Exercise directions |
Find the line with "between and (cost" and the line with "in that quad." in the entries below; output exactly those two lines, every line between them, and no others.

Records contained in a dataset
=== Begin Enclosure ===

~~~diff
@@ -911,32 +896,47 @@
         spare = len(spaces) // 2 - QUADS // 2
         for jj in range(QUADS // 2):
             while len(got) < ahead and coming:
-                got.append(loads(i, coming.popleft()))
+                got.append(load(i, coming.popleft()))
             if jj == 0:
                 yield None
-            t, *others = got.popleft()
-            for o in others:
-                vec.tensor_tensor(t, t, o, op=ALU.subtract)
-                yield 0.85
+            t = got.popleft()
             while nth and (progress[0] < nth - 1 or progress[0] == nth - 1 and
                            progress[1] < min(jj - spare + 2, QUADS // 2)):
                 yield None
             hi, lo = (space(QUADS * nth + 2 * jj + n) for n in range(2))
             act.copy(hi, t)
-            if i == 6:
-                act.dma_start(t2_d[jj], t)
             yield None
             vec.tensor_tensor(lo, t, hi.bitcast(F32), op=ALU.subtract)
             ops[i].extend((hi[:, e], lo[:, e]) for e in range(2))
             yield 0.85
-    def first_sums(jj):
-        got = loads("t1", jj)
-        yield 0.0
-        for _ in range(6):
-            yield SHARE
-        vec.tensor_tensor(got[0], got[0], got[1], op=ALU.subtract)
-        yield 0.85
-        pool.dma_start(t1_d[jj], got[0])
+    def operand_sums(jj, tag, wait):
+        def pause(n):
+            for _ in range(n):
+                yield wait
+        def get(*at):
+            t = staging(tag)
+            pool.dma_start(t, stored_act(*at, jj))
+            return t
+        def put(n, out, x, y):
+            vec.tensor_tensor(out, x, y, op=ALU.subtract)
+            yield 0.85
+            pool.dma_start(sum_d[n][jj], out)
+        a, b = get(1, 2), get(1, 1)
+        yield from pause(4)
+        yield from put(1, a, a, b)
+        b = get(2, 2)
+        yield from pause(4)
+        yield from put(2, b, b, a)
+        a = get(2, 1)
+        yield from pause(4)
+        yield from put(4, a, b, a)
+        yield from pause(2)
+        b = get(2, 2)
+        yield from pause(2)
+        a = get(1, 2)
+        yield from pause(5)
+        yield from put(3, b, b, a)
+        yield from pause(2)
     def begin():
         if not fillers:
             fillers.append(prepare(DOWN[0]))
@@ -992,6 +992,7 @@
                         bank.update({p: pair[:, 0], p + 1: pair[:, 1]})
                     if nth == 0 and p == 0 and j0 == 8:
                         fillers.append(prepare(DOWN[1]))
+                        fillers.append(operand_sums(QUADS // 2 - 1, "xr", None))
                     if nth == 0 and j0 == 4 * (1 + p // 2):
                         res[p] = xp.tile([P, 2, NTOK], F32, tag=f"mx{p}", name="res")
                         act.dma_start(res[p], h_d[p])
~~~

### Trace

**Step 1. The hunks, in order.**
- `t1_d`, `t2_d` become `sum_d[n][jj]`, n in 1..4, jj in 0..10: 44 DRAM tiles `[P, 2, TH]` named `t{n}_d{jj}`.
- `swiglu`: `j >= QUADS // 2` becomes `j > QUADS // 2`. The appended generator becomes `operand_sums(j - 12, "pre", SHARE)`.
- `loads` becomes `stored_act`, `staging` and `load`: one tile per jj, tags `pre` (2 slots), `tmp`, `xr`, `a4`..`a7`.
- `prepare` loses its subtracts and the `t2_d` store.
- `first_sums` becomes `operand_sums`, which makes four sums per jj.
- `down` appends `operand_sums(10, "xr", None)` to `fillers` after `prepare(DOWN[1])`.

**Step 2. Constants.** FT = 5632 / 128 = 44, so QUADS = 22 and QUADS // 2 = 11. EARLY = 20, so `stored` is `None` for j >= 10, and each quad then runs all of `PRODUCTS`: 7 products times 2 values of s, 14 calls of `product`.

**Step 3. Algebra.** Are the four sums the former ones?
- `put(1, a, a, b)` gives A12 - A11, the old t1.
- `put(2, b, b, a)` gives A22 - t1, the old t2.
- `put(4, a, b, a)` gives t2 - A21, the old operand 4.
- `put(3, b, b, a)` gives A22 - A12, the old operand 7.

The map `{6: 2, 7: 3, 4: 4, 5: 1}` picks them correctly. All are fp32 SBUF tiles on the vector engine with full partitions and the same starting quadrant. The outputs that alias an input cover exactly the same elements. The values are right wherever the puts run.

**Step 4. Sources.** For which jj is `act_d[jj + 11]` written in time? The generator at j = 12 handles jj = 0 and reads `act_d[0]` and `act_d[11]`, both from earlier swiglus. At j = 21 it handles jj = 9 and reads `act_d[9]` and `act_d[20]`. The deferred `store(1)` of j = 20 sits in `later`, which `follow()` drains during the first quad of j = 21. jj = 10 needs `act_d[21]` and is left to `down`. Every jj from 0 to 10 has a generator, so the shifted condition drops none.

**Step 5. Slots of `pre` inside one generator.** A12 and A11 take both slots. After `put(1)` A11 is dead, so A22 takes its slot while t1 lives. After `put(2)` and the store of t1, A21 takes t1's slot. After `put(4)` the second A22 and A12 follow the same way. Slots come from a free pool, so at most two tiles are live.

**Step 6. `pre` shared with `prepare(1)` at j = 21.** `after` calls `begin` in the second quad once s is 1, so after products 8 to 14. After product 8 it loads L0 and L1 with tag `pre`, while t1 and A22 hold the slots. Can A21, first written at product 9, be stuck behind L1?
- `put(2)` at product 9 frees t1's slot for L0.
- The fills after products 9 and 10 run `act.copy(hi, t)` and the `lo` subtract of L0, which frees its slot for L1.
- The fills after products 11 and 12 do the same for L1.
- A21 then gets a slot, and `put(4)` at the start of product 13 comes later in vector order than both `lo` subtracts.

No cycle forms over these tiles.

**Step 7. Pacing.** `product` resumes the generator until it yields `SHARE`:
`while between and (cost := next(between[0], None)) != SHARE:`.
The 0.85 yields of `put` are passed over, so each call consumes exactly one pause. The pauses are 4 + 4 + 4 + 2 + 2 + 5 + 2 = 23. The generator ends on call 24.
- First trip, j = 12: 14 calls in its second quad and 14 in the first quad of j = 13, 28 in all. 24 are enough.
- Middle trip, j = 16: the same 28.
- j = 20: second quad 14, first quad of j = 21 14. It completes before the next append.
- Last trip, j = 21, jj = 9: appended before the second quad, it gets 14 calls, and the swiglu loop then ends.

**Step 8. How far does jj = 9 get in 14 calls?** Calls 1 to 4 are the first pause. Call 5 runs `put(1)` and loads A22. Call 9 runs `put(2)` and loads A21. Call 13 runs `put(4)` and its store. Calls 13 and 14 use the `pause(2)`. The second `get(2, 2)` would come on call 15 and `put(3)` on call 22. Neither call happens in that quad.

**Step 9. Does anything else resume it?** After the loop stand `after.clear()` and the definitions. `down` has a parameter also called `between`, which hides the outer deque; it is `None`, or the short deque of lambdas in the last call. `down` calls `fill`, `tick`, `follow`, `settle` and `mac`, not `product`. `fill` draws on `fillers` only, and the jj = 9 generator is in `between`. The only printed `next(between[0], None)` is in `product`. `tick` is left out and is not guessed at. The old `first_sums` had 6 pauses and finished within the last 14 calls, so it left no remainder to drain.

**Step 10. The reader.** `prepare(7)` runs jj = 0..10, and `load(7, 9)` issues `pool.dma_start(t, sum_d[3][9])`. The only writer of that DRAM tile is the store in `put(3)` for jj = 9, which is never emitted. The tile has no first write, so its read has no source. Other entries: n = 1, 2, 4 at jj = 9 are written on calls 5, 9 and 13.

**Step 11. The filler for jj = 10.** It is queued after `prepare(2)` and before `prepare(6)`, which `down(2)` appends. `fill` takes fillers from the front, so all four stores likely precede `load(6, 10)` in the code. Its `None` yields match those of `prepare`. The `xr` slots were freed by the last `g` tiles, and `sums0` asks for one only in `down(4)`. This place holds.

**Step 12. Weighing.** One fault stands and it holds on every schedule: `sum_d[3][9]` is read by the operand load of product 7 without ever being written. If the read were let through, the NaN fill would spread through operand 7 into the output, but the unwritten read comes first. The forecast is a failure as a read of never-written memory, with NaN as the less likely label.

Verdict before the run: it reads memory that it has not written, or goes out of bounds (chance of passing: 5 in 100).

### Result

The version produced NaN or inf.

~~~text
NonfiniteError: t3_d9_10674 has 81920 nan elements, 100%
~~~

=== End Enclosure ===

Reply to the exercise |
`while between and (cost := next(between[0], None)) != SHARE:`.
The 0.85 yields of `put` are passed over, so each call consumes exactly one pause. The pauses are 4 + 4 + 4 + 2 + 2 + 5 + 2 = 23. The generator ends on call 24.
- First trip, j = 12: 14 calls in its second quad and 14 in the first quad of j = 13, 28 in all. 24 are enough.
- Middle trip, j = 16: the same 28.
- j = 20: second quad 14, first quad of j = 21 14. It completes before the next append.
- Last trip, j = 21, jj = 9: appended before the second quad, it gets 14 calls, and the swiglu loop then ends.

**Step 8. How far does jj = 9 get in 14 calls?** Calls 1 to 4 are the first pause. Call 5 runs `put(1)` and loads A22. Call 9 runs `put(2)` and loads A21. Call 13 runs `put(4)` and its store. Calls 13 and 14 use the `pause(2)`. The second `get(2, 2)` would come on call 15 and `put(3)` on call 22. Neither call happens in that quad.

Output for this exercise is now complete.